Using the listing below, set down exactly the lines starting at the line that contains "8. Start norm" and ending at the line that contains "at 10 and 11.", both included, and no others.

___

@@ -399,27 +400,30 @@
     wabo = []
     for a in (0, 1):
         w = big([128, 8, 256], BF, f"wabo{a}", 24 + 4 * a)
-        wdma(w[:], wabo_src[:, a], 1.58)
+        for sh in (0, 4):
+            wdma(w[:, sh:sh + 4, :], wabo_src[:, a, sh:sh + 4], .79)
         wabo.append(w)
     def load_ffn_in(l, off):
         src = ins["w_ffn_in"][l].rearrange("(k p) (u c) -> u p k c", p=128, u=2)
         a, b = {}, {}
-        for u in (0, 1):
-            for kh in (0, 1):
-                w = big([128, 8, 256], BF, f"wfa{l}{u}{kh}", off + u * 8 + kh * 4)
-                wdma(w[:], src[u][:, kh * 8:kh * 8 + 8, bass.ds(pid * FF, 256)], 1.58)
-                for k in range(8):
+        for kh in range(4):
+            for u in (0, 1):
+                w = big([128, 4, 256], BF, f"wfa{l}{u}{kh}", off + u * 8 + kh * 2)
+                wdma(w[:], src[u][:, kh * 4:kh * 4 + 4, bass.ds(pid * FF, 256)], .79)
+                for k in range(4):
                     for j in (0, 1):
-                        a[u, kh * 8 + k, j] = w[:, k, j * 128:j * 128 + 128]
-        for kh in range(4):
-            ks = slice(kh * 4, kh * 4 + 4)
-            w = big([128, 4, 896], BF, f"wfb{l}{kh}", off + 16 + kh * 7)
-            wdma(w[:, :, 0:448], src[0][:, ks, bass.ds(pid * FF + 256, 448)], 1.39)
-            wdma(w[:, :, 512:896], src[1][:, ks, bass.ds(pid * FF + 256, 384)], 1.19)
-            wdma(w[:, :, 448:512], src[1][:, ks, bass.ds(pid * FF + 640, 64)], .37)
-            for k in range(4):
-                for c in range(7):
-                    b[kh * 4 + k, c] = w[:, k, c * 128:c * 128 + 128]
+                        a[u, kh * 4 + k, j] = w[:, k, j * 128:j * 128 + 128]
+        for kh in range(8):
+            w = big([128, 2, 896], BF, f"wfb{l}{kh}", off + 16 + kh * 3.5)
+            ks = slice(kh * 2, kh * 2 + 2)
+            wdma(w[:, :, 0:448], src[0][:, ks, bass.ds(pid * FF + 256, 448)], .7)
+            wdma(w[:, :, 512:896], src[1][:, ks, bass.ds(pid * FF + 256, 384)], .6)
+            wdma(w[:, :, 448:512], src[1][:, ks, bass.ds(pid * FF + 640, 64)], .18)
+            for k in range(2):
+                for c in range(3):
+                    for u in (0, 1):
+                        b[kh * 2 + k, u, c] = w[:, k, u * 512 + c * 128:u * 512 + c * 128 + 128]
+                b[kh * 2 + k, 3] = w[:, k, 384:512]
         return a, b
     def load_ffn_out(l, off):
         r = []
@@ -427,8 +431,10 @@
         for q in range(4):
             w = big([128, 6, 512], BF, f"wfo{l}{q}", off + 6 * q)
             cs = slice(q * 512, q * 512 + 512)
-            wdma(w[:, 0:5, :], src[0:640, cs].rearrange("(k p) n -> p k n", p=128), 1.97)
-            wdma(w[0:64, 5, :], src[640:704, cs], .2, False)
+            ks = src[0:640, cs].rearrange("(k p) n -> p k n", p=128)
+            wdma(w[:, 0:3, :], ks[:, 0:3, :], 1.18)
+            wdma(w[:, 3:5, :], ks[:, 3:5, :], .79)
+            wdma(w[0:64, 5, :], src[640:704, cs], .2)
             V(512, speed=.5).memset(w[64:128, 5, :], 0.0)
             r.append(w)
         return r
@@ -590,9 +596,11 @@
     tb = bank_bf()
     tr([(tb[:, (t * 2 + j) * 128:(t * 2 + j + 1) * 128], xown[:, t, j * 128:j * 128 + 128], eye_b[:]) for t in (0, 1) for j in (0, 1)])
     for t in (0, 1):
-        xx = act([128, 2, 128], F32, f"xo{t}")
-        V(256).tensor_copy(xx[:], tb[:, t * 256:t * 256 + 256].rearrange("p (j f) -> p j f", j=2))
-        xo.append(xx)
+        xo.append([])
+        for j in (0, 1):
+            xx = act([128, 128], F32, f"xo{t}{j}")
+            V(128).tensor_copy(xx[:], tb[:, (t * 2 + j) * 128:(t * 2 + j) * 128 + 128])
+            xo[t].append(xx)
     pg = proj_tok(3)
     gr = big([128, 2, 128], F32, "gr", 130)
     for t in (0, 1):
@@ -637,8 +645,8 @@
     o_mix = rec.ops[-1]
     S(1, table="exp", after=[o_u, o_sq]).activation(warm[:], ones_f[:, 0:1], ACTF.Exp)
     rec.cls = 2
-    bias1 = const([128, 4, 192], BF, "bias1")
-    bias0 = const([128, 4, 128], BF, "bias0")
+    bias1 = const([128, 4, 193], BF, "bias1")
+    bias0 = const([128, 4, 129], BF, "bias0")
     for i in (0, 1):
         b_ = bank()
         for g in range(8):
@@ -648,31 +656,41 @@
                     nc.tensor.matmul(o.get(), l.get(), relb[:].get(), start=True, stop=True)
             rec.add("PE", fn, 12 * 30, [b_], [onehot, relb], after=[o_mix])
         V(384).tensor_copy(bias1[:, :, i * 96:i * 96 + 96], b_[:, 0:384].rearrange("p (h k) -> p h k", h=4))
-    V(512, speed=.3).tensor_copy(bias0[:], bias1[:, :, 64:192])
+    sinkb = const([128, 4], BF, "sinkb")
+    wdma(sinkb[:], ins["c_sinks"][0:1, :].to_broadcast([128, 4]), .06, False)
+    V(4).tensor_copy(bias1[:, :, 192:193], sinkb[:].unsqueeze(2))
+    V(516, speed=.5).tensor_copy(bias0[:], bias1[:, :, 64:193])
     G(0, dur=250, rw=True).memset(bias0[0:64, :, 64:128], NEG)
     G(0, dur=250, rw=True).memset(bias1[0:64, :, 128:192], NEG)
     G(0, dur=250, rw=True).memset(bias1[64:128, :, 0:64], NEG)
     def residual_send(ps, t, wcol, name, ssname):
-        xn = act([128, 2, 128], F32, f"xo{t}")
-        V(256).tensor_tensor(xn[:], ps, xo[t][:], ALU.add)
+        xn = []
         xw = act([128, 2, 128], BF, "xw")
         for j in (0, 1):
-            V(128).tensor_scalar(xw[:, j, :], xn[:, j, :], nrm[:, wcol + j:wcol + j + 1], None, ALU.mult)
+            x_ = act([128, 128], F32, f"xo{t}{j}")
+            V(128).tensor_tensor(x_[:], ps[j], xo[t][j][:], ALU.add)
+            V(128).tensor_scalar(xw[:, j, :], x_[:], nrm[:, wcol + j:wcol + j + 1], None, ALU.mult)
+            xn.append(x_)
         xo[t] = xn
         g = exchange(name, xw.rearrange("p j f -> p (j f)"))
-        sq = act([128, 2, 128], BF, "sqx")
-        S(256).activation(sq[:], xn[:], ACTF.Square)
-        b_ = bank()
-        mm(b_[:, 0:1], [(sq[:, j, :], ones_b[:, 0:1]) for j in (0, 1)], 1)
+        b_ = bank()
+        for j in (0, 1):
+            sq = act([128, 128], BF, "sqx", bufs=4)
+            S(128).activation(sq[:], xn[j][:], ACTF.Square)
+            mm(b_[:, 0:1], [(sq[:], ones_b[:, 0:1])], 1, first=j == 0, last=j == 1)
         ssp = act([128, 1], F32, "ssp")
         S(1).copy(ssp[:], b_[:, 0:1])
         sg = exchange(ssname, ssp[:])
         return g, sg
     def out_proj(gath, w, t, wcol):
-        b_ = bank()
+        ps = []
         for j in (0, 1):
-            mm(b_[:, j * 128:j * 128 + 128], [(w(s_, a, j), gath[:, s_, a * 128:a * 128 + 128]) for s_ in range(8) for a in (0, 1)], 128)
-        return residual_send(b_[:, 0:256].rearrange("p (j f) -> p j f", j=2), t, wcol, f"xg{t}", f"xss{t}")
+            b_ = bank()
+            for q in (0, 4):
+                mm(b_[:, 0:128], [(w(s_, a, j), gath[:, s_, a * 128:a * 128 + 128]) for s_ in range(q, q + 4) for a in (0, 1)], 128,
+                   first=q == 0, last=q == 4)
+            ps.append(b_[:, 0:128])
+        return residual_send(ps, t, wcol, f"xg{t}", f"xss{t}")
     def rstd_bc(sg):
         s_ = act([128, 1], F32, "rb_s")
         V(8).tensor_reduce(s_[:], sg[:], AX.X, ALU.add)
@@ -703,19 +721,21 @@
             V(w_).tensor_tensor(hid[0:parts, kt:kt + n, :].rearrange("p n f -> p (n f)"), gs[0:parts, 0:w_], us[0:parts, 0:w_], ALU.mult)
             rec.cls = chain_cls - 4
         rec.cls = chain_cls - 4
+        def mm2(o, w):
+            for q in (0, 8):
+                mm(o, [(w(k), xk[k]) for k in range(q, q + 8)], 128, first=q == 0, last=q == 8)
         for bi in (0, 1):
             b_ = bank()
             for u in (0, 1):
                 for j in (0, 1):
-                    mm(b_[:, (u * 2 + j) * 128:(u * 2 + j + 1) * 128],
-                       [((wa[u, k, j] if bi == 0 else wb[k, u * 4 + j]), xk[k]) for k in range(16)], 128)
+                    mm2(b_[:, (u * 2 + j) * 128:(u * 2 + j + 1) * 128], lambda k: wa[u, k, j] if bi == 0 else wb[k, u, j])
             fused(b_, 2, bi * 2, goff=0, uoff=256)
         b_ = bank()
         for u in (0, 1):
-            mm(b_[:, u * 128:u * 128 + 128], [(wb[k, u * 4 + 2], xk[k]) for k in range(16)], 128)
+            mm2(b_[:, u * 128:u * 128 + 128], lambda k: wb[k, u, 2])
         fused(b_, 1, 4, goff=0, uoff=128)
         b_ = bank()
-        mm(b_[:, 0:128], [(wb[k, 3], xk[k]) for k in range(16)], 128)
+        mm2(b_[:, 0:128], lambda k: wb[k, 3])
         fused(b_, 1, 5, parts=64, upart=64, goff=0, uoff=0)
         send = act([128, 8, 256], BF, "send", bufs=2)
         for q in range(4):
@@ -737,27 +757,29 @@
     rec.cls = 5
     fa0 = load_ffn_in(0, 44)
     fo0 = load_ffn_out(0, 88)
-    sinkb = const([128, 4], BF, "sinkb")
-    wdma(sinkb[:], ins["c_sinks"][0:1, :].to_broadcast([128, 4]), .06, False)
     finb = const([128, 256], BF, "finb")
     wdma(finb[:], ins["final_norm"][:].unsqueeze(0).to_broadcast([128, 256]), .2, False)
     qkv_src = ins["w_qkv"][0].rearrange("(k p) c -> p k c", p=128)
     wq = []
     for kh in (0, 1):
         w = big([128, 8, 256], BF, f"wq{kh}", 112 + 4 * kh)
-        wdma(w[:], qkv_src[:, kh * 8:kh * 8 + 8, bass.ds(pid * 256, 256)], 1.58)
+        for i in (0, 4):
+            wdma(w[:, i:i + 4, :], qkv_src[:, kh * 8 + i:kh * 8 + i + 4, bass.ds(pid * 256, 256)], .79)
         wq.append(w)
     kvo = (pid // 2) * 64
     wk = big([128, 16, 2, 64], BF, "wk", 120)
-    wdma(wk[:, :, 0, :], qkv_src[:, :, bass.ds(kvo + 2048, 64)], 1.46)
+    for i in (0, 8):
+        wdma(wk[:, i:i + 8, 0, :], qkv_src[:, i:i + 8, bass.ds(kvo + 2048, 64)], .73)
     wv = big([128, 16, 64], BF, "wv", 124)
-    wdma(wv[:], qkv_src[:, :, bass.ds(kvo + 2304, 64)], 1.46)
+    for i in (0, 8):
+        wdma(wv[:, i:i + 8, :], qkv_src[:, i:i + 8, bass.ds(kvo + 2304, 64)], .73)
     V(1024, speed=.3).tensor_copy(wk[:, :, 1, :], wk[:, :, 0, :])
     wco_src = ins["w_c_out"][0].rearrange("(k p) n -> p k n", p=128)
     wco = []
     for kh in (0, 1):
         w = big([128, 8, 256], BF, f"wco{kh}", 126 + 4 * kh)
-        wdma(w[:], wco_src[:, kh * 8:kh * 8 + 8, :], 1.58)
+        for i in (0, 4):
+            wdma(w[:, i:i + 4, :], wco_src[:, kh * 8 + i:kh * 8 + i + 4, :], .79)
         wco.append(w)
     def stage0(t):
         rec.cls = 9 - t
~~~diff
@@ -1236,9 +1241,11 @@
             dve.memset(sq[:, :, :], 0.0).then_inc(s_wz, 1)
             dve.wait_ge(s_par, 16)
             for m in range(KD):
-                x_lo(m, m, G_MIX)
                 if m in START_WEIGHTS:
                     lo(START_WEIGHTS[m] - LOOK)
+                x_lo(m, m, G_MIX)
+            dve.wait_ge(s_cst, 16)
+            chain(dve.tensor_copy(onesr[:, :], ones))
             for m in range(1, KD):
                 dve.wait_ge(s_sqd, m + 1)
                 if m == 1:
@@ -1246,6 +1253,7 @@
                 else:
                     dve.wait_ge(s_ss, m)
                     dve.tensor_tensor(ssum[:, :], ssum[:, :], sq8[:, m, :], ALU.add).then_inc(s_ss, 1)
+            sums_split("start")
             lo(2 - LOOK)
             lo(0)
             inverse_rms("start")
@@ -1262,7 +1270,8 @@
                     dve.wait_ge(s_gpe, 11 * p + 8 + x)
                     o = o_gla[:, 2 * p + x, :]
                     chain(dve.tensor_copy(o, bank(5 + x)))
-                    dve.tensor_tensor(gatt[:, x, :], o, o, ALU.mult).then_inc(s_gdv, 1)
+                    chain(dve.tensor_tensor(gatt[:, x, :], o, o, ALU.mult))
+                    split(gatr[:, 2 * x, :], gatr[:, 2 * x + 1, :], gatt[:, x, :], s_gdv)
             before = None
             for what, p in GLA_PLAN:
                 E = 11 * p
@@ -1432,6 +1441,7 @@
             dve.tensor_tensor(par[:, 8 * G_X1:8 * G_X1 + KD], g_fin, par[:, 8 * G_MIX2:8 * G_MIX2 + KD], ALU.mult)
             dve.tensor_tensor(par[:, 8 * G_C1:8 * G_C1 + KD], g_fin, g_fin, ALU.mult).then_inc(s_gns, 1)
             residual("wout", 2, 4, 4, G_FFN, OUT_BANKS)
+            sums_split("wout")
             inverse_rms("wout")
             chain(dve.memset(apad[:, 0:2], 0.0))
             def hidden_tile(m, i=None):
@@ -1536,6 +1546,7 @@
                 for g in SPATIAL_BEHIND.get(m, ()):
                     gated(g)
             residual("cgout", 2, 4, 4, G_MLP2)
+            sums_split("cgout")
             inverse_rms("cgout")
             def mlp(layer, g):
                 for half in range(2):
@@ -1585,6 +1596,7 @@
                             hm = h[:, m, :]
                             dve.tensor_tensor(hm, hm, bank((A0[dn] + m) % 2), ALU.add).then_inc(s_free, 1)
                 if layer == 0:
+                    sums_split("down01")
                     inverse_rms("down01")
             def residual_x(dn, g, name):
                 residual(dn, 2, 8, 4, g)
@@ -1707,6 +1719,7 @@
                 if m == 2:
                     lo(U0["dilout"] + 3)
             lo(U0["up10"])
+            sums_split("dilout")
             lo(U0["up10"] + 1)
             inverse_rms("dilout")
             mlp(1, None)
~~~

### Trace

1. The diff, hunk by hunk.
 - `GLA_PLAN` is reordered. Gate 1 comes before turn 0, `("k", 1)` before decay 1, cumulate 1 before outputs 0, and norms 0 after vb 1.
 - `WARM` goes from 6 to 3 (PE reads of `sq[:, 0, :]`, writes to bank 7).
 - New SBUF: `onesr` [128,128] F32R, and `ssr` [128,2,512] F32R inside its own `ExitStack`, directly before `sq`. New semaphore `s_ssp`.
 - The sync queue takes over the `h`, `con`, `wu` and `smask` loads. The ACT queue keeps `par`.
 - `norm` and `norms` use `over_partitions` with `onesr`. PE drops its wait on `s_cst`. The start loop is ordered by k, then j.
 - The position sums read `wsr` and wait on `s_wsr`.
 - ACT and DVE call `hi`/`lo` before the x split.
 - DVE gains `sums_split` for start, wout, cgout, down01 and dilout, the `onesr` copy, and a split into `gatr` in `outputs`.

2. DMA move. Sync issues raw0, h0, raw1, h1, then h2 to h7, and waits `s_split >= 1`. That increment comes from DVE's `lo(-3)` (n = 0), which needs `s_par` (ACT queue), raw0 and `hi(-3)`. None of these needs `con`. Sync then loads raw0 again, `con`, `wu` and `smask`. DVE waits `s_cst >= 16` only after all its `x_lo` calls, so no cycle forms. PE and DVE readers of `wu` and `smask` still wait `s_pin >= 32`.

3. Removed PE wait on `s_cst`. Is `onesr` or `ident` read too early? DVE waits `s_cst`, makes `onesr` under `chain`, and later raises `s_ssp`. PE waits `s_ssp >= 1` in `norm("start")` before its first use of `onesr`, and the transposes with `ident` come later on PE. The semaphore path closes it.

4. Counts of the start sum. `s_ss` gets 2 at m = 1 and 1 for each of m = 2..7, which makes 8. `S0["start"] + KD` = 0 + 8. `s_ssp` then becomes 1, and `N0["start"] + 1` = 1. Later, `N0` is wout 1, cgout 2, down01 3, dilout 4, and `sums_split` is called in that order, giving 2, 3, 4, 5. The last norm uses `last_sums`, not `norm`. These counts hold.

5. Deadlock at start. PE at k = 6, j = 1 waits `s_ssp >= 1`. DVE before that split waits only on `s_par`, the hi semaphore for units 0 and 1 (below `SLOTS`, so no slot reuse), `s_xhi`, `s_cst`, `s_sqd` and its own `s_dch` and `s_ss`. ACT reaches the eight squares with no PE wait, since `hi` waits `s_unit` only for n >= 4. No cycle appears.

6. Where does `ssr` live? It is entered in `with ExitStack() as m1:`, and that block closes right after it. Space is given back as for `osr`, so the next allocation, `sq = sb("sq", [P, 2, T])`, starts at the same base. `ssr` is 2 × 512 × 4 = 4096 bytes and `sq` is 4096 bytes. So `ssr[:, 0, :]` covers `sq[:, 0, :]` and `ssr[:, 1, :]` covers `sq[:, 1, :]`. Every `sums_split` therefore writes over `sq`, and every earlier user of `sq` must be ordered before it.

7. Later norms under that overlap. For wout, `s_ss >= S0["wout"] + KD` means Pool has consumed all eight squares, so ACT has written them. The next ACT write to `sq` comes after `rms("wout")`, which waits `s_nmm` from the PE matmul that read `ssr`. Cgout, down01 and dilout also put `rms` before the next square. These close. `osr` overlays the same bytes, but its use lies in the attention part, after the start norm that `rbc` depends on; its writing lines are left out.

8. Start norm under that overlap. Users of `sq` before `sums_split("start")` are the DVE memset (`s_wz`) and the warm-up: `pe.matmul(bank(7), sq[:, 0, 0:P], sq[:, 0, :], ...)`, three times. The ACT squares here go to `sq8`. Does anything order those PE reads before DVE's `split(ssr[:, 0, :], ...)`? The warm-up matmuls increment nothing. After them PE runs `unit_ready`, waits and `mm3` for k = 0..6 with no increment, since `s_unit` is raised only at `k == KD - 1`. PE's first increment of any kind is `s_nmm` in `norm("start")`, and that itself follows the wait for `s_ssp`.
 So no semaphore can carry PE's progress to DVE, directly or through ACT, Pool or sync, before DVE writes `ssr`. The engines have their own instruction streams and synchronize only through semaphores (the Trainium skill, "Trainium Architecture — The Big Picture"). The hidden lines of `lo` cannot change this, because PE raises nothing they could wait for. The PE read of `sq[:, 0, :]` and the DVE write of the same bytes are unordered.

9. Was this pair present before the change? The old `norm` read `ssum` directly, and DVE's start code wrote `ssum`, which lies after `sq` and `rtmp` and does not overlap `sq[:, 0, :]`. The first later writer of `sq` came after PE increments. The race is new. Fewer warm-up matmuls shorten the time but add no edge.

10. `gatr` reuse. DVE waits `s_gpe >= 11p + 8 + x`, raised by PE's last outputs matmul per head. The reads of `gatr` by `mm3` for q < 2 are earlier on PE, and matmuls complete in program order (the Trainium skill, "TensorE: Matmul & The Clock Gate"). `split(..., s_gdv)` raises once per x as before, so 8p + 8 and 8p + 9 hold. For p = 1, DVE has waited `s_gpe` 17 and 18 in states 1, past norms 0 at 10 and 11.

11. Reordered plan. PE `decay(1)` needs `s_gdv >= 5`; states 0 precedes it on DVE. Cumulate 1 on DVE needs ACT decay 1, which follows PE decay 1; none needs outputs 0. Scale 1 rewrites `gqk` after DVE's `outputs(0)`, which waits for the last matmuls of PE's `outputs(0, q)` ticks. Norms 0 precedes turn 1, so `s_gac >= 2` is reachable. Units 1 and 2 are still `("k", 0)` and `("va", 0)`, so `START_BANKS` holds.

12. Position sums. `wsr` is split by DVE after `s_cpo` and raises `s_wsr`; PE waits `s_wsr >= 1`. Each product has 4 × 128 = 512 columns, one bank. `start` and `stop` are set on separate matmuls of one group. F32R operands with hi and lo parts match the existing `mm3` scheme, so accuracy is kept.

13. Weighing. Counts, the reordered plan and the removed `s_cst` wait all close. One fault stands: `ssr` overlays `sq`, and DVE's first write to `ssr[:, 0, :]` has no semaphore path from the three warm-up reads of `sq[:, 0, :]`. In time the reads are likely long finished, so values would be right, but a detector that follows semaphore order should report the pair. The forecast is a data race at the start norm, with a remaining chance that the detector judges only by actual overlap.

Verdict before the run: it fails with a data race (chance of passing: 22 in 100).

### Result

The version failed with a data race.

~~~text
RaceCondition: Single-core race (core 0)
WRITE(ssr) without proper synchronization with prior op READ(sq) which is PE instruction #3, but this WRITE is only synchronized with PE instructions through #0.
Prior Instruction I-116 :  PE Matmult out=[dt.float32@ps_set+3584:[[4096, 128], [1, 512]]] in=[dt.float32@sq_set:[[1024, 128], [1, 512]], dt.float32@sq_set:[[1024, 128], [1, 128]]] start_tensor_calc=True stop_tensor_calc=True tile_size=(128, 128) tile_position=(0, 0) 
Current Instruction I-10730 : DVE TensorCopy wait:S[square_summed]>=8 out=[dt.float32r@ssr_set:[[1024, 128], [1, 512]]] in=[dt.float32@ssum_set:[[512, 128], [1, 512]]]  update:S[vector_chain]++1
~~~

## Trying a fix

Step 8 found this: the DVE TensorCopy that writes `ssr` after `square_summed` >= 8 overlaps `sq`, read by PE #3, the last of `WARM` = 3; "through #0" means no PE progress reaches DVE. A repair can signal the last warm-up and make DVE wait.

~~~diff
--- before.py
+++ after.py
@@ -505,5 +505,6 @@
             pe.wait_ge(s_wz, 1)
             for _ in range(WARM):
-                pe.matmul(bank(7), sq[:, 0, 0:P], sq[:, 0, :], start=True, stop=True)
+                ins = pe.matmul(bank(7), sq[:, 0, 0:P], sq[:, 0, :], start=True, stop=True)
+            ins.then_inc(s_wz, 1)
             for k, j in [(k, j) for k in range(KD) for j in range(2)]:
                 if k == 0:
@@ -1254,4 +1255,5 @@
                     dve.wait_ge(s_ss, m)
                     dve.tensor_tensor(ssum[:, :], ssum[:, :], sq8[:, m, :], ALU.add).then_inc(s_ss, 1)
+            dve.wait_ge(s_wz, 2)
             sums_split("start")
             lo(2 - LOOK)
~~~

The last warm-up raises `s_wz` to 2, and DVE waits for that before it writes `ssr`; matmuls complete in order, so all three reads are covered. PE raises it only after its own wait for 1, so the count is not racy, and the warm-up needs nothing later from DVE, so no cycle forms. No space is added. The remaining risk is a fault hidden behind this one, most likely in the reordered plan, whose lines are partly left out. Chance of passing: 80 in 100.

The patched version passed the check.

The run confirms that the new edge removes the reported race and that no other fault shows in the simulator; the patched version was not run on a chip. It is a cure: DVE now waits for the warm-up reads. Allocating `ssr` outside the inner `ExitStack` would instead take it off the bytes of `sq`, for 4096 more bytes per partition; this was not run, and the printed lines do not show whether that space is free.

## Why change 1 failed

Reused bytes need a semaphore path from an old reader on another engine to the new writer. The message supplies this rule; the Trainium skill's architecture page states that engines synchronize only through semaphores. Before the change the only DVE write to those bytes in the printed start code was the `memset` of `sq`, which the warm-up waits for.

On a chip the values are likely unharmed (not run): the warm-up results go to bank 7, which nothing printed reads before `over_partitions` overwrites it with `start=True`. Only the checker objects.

___

REPLY:
8. Start norm under that overlap. Users of `sq` before `sums_split("start")` are the DVE memset (`s_wz`) and the warm-up: `pe.matmul(bank(7), sq[:, 0, 0:P], sq[:, 0, :], ...)`, three times. The ACT squares here go to `sq8`. Does anything order those PE reads before DVE's `split(ssr[:, 0, :], ...)`? The warm-up matmuls increment nothing. After them PE runs `unit_ready`, waits and `mm3` for k = 0..6 with no increment, since `s_unit` is raised only at `k == KD - 1`. PE's first increment of any kind is `s_nmm` in `norm("start")`, and that itself follows the wait for `s_ssp`.
 So no semaphore can carry PE's progress to DVE, directly or through ACT, Pool or sync, before DVE writes `ssr`. The engines have their own instruction streams and synchronize only through semaphores (the Trainium skill, "Trainium Architecture — The Big Picture"). The hidden lines of `lo` cannot change this, because PE raises nothing they could wait for. The PE read of `sq[:, 0, :]` and the DVE write of the same bytes are unordered.

9. Was this pair present before the change? The old `norm` read `ssum` directly, and DVE's start code wrote `ssum`, which lies after `sq` and `rtmp` and does not overlap `sq[:, 0, :]`. The first later writer of `sq` came after PE increments. The race is new. Fewer warm-up matmuls shorten the time but add no edge.

10. `gatr` reuse. DVE waits `s_gpe >= 11p + 8 + x`, raised by PE's last outputs matmul per head. The reads of `gatr` by `mm3` for q < 2 are earlier on PE, and matmuls complete in program order (the Trainium skill, "TensorE: Matmul & The Clock Gate"). `split(..., s_gdv)` raises once per x as before, so 8p + 8 and 8p + 9 hold. For p = 1, DVE has waited `s_gpe` 17 and 18 in states 1, past norms 0 at 10 and 11.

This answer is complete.